Task item: Give back the records in full, with every line exactly as it was.

[Data records]
--- START ---
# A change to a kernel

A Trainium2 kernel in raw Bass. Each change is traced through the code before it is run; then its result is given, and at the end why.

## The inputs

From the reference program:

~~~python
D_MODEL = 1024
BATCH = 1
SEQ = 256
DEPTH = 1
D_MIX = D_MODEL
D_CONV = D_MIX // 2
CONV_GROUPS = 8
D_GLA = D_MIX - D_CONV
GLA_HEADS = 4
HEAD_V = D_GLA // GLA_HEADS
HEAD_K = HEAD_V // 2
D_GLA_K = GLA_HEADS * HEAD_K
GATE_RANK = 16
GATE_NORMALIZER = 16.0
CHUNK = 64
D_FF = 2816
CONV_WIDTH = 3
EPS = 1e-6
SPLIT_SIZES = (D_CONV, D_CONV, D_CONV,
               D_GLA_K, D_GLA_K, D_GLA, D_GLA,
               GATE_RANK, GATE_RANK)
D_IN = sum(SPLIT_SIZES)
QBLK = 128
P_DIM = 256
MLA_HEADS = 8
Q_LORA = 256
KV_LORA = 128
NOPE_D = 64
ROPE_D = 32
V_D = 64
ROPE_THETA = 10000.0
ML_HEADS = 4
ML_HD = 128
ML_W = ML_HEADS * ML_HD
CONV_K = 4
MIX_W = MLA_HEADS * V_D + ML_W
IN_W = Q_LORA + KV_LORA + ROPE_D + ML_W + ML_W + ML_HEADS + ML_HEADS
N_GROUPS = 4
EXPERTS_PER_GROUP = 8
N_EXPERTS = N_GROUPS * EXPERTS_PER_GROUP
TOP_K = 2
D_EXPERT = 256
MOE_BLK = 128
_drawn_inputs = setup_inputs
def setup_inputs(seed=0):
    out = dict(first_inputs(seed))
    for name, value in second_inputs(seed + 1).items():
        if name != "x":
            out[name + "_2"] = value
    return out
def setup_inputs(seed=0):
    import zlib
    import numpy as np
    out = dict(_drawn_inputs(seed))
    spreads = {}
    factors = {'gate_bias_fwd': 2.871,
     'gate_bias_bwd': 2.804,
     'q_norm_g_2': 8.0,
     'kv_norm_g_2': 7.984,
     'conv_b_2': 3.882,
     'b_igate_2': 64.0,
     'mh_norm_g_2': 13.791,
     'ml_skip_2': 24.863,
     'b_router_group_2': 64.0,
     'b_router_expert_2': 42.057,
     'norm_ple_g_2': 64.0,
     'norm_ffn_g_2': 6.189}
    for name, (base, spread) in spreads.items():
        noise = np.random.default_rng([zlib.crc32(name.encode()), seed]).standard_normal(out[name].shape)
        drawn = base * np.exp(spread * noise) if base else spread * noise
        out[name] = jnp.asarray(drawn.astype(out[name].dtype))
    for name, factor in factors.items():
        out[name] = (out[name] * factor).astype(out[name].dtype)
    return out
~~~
--- END ---
Finished task:
# A change to a kernel

A Trainium2 kernel in raw Bass. Each change is traced through the code before it is run; then its result is given, and at the end why.

## The inputs

From the reference program:

~~~python
D_MODEL = 1024
BATCH = 1
SEQ = 256
DEPTH = 1
D_MIX = D_MODEL
D_CONV = D_MIX // 2
CONV_GROUPS = 8
D_GLA = D_MIX - D_CONV
GLA_HEADS = 4
HEAD_V = D_GLA // GLA_HEADS
HEAD_K = HEAD_V // 2
D_GLA_K = GLA_HEADS * HEAD_K
GATE_RANK = 16
GATE_NORMALIZER = 16.0
CHUNK = 64
D_FF = 2816
CONV_WIDTH = 3
EPS = 1e-6
SPLIT_SIZES = (D_CONV, D_CONV, D_CONV,
               D_GLA_K, D_GLA_K, D_GLA, D_GLA,
               GATE_RANK, GATE_RANK)
D_IN = sum(SPLIT_SIZES)
QBLK = 128
P_DIM = 256
MLA_HEADS = 8
Q_LORA = 256
KV_LORA = 128
NOPE_D = 64
ROPE_D = 32
V_D = 64
ROPE_THETA = 10000.0
ML_HEADS = 4
ML_HD = 128
ML_W = ML_HEADS * ML_HD
CONV_K = 4
MIX_W = MLA_HEADS * V_D + ML_W
IN_W = Q_LORA + KV_LORA + ROPE_D + ML_W + ML_W + ML_HEADS + ML_HEADS
N_GROUPS = 4
EXPERTS_PER_GROUP = 8
N_EXPERTS = N_GROUPS * EXPERTS_PER_GROUP
TOP_K = 2
D_EXPERT = 256
MOE_BLK = 128
_drawn_inputs = setup_inputs
def setup_inputs(seed=0):
    out = dict(first_inputs(seed))
    for name, value in second_inputs(seed + 1).items():
        if name != "x":
            out[name + "_2"] = value
    return out
def setup_inputs(seed=0):
    import zlib
    import numpy as np
    out = dict(_drawn_inputs(seed))
    spreads = {}
    factors = {'gate_bias_fwd': 2.871,
     'gate_bias_bwd': 2.804,
     'q_norm_g_2': 8.0,
     'kv_norm_g_2': 7.984,
     'conv_b_2': 3.882,
     'b_igate_2': 64.0,
     'mh_norm_g_2': 13.791,
     'ml_skip_2': 24.863,
     'b_router_group_2': 64.0,
     'b_router_expert_2': 42.057,
     'norm_ple_g_2': 64.0,
     'norm_ffn_g_2': 6.189}
    for name, (base, spread) in spreads.items():
        noise = np.random.default_rng([zlib.crc32(name.encode()), seed]).standard_normal(out[name].shape)
        drawn = base * np.exp(spread * noise) if base else spread * noise
        out[name] = jnp.asarray(drawn.astype(out[name].dtype))
    for name, factor in factors.items():
        out[name] = (out[name] * factor).astype(out[name].dtype)
    return out
~~~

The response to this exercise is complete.